# Exercise requirements
Below are records. Copy every line with "matmul" in it.

# Listed records
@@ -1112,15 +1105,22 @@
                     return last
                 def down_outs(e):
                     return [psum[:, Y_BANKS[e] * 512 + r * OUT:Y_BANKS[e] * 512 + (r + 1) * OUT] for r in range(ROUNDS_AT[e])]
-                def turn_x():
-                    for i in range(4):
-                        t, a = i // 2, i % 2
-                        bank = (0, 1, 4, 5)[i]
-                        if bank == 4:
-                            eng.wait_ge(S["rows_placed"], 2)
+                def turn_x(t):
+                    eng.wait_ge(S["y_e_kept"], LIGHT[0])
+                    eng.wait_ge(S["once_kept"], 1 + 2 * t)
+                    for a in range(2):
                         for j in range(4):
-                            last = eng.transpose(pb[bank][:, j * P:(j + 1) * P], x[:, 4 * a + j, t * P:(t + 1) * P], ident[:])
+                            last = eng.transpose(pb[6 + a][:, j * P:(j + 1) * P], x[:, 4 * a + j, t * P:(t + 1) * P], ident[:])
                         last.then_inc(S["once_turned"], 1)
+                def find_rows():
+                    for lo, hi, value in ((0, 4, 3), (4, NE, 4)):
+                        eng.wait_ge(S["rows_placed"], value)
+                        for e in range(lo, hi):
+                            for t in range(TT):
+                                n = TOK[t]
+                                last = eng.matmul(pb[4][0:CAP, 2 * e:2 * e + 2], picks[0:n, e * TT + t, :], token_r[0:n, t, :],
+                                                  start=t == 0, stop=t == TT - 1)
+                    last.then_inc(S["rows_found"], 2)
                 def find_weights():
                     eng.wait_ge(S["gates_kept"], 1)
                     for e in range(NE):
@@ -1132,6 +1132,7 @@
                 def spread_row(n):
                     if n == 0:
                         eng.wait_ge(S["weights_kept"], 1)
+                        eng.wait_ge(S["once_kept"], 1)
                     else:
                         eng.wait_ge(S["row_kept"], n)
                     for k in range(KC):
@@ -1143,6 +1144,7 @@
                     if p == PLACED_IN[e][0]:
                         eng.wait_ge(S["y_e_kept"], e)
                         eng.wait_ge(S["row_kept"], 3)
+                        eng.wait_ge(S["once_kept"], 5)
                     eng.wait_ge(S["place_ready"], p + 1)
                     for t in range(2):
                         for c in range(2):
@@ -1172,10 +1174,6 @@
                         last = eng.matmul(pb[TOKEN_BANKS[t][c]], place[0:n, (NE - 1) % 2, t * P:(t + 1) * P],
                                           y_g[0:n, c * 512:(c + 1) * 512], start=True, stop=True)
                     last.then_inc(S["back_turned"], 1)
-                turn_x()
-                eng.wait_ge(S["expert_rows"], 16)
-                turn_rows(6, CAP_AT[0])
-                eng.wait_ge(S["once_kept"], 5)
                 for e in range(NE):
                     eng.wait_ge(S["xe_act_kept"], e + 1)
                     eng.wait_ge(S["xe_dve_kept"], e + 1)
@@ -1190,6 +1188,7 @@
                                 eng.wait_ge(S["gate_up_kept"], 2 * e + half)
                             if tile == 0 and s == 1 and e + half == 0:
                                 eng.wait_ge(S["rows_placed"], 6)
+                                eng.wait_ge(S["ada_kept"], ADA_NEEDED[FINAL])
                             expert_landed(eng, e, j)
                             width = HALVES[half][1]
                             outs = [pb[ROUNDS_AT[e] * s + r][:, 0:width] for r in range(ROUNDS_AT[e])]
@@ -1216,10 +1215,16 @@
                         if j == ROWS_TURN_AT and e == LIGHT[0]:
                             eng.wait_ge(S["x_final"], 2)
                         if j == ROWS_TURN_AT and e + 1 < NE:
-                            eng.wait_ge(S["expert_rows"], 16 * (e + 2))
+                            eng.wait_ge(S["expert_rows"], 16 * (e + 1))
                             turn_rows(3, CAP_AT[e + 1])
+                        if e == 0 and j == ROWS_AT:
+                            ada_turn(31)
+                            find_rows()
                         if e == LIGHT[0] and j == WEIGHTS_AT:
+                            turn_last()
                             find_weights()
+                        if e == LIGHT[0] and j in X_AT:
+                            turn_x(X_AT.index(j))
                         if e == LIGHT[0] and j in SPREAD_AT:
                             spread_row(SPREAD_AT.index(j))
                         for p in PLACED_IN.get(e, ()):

# Worked solution
+                                last = eng.matmul(pb[4][0:CAP, 2 * e:2 * e + 2], picks[0:n, e * TT + t, :], token_r[0:n, t, :],
                         last = eng.matmul(pb[TOKEN_BANKS[t][c]], place[0:n, (NE - 1) % 2, t * P:(t + 1) * P],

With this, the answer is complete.